- **Exercise requirements**
What is needed here is an exact repetition of the records below, beginning at the line that has "22, 25): unit" and stopping after the line that has "is not involved.".
Content starts
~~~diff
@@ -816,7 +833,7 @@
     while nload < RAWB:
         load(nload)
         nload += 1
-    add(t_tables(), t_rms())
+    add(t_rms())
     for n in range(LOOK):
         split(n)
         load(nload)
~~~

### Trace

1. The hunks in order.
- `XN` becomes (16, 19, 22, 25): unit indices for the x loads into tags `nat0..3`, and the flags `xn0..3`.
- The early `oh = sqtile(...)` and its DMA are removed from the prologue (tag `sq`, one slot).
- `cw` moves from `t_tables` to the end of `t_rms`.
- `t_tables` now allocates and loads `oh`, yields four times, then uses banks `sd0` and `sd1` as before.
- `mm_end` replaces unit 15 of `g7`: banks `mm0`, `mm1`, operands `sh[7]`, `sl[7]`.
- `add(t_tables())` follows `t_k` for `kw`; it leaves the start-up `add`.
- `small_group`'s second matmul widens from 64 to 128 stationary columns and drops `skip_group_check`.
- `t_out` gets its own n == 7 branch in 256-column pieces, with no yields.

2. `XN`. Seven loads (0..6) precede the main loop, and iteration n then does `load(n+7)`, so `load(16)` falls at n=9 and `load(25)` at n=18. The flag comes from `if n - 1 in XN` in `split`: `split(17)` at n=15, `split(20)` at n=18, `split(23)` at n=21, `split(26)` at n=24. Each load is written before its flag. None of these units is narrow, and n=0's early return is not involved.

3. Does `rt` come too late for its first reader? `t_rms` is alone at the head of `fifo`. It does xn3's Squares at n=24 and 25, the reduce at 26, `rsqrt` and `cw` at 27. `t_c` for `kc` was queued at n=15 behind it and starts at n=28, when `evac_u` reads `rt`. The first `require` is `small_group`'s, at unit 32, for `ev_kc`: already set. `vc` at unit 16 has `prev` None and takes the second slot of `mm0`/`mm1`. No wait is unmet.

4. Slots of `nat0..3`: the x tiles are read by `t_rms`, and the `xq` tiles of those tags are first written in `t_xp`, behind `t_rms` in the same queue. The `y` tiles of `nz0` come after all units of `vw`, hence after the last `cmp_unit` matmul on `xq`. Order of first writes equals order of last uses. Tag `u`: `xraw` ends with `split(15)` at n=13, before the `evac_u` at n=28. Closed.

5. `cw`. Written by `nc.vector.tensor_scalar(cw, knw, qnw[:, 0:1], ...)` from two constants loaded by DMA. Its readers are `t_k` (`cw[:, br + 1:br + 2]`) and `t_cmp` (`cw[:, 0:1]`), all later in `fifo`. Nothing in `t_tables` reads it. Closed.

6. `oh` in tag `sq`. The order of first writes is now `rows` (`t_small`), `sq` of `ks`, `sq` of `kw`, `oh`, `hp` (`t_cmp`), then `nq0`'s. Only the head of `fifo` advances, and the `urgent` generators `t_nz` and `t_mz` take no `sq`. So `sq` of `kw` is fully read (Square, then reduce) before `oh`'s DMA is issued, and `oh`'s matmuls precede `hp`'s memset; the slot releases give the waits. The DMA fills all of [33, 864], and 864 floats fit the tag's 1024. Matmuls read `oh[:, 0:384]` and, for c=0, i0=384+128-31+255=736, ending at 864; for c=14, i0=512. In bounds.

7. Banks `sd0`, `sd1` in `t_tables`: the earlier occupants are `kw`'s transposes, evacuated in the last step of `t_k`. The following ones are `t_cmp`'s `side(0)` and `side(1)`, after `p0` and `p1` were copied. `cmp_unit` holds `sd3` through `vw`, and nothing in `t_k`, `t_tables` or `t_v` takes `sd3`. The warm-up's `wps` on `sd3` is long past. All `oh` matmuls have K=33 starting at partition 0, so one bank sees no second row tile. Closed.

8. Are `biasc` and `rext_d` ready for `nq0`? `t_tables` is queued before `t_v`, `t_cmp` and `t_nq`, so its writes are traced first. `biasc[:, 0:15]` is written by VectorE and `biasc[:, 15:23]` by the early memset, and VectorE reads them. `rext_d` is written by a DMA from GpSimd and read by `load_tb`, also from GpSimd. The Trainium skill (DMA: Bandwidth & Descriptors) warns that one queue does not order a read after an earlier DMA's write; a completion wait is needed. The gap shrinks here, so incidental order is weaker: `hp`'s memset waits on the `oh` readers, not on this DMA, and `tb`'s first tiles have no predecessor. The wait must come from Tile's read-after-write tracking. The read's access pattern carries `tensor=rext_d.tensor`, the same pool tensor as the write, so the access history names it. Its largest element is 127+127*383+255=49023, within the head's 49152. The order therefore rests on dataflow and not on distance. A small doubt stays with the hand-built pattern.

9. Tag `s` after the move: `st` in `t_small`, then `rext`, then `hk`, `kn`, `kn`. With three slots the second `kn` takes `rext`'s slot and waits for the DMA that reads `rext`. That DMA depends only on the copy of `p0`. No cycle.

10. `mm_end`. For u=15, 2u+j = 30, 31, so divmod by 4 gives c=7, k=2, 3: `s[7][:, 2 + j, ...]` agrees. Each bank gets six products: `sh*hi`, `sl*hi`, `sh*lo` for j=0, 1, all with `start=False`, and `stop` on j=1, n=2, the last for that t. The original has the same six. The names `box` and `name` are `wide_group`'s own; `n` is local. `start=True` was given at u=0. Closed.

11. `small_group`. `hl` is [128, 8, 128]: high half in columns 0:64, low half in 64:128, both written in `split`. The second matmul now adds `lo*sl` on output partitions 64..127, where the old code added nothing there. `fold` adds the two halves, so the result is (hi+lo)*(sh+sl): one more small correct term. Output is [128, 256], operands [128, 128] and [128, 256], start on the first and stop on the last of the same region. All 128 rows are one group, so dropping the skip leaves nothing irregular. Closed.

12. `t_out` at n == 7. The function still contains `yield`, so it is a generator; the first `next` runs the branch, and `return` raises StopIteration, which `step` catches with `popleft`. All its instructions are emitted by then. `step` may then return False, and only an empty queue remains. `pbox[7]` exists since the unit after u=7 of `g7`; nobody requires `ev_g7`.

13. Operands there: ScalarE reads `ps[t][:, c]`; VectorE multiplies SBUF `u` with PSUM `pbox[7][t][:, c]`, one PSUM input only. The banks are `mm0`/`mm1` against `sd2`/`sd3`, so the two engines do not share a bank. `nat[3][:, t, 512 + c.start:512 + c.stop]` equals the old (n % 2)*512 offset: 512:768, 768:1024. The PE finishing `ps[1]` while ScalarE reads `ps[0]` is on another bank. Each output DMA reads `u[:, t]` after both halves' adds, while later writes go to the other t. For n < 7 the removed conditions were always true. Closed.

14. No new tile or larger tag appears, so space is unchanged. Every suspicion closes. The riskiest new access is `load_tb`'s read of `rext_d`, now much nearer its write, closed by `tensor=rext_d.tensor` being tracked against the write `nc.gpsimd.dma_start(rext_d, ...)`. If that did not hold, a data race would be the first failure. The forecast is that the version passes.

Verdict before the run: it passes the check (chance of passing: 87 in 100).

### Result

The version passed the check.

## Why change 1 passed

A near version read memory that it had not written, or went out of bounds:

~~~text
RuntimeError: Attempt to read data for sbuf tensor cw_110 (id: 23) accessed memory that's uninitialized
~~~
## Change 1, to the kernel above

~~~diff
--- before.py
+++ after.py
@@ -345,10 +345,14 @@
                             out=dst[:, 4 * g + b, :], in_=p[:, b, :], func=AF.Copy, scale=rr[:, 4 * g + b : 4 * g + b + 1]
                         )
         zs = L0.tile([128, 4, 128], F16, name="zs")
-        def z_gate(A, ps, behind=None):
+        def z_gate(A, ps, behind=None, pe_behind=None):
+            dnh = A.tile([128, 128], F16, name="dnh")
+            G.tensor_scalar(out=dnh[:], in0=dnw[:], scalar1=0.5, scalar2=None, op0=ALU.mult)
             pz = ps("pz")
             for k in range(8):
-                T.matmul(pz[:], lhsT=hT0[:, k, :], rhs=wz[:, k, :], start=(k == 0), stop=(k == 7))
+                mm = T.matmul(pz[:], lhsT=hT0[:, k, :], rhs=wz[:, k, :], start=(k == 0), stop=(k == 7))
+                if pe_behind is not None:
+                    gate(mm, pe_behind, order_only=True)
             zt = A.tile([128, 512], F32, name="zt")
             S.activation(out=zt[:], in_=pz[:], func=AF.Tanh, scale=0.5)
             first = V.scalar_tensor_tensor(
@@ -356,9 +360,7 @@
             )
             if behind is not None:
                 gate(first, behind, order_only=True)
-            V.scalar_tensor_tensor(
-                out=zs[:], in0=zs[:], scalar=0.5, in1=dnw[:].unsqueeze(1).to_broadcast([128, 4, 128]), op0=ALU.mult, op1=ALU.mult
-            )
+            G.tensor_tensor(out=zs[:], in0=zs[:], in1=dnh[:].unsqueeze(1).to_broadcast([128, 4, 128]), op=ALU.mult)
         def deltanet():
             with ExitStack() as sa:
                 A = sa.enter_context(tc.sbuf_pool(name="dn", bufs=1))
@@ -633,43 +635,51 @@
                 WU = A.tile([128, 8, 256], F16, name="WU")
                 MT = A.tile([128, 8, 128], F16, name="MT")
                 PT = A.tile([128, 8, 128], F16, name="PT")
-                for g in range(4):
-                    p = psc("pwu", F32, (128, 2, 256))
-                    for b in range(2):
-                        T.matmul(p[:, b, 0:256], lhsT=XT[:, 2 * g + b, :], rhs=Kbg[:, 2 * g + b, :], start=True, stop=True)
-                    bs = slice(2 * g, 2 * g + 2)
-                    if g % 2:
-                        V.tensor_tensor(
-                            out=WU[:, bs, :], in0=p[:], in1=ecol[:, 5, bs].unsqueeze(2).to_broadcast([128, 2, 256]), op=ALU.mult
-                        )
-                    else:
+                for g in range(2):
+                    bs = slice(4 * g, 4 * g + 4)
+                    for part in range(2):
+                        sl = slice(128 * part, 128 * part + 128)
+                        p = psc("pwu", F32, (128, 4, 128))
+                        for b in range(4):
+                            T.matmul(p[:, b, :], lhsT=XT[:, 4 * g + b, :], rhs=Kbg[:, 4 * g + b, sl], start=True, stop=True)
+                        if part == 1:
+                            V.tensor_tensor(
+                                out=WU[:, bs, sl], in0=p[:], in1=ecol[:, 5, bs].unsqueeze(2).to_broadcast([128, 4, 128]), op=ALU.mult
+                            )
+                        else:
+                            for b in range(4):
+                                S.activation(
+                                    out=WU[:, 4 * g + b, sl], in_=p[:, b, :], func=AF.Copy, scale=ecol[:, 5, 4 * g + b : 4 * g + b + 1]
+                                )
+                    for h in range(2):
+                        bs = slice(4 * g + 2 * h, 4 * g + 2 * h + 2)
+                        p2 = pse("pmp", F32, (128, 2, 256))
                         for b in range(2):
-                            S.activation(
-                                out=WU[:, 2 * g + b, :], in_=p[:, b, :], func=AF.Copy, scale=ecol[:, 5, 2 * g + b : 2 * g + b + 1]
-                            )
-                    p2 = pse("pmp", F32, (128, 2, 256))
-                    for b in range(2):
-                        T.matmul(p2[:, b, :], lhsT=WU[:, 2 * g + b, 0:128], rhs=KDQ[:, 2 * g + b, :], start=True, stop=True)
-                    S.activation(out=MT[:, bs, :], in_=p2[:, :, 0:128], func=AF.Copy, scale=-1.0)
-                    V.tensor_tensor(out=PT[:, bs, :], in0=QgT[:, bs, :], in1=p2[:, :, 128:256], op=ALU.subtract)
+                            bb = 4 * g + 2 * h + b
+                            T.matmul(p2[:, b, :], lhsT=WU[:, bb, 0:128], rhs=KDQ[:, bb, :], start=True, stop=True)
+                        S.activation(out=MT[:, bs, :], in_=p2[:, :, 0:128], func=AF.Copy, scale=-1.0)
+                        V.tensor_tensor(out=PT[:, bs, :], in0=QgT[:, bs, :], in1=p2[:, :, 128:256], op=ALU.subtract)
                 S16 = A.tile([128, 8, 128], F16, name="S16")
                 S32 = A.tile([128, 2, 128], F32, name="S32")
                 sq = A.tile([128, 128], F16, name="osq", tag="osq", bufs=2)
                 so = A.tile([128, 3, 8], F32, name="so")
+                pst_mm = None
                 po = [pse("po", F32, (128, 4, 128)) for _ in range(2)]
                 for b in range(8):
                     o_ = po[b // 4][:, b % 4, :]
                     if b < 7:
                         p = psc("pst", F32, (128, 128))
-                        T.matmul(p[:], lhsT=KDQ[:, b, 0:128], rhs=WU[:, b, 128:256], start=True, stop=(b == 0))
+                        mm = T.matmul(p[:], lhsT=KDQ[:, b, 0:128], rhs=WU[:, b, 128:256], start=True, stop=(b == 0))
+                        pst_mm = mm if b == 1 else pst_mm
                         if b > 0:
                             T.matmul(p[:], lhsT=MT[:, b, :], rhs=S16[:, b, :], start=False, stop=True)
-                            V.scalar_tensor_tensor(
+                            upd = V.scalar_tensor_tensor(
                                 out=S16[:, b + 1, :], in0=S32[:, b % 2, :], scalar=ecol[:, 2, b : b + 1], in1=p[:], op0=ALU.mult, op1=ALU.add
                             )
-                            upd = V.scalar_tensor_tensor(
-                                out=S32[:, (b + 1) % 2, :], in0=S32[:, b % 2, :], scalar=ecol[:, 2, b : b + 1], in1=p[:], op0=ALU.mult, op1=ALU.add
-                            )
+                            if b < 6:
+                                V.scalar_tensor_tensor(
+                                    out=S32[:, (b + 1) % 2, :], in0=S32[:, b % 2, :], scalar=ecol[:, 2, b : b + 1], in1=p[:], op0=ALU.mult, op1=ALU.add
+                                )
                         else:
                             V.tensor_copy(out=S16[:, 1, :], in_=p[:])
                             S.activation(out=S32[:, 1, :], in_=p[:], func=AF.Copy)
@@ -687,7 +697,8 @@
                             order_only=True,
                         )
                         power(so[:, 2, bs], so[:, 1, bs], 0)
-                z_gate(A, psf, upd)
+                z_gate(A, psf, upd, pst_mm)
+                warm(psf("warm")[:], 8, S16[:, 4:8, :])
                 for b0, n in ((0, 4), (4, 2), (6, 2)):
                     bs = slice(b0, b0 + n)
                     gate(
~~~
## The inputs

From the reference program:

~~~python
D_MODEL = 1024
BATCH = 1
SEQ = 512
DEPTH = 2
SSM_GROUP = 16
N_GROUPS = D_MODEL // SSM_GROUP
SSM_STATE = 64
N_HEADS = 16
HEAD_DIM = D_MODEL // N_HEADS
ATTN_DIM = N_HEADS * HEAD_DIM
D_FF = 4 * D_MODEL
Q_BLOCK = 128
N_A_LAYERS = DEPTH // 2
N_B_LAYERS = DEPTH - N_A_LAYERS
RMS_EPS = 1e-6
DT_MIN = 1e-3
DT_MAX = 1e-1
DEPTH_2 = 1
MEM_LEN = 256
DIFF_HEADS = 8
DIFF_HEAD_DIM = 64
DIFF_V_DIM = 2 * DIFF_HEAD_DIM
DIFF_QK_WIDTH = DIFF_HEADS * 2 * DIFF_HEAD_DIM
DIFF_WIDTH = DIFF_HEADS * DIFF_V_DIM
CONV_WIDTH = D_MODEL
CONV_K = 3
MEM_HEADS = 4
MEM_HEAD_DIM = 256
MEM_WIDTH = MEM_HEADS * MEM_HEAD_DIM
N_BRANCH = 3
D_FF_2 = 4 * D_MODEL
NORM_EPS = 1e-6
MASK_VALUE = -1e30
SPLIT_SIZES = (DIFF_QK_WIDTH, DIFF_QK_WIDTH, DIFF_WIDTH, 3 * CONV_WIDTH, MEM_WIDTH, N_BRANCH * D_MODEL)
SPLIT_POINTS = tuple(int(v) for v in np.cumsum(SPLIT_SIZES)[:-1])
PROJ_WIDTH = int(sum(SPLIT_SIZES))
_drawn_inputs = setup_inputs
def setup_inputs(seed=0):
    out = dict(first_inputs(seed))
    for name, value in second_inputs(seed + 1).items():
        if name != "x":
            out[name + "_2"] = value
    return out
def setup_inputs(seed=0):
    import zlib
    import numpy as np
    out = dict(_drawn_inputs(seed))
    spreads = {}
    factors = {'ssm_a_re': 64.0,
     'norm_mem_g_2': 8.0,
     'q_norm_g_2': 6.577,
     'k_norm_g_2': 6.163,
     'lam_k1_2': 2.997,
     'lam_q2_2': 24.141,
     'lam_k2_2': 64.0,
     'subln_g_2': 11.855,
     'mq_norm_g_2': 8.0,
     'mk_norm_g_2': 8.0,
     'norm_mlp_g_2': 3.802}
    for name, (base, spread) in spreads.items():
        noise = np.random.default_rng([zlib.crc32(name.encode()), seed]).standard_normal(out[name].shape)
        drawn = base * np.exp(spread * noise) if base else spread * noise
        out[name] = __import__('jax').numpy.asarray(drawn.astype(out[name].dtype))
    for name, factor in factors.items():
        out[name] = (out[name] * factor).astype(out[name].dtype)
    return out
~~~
Content ends
- **Output below**
- `XN` becomes (16, 19, 22, 25): unit indices for the x loads into tags `nat0..3`, and the flags `xn0..3`.
- The early `oh = sqtile(...)` and its DMA are removed from the prologue (tag `sq`, one slot).
- `cw` moves from `t_tables` to the end of `t_rms`.
- `t_tables` now allocates and loads `oh`, yields four times, then uses banks `sd0` and `sd1` as before.
- `mm_end` replaces unit 15 of `g7`: banks `mm0`, `mm1`, operands `sh[7]`, `sl[7]`.
- `add(t_tables())` follows `t_k` for `kw`; it leaves the start-up `add`.
- `small_group`'s second matmul widens from 64 to 128 stationary columns and drops `skip_group_check`.
- `t_out` gets its own n == 7 branch in 256-column pieces, with no yields.

2. `XN`. Seven loads (0..6) precede the main loop, and iteration n then does `load(n+7)`, so `load(16)` falls at n=9 and `load(25)` at n=18. The flag comes from `if n - 1 in XN` in `split`: `split(17)` at n=15, `split(20)` at n=18, `split(23)` at n=21, `split(26)` at n=24. Each load is written before its flag. None of these units is narrow, and n=0's early return is not involved.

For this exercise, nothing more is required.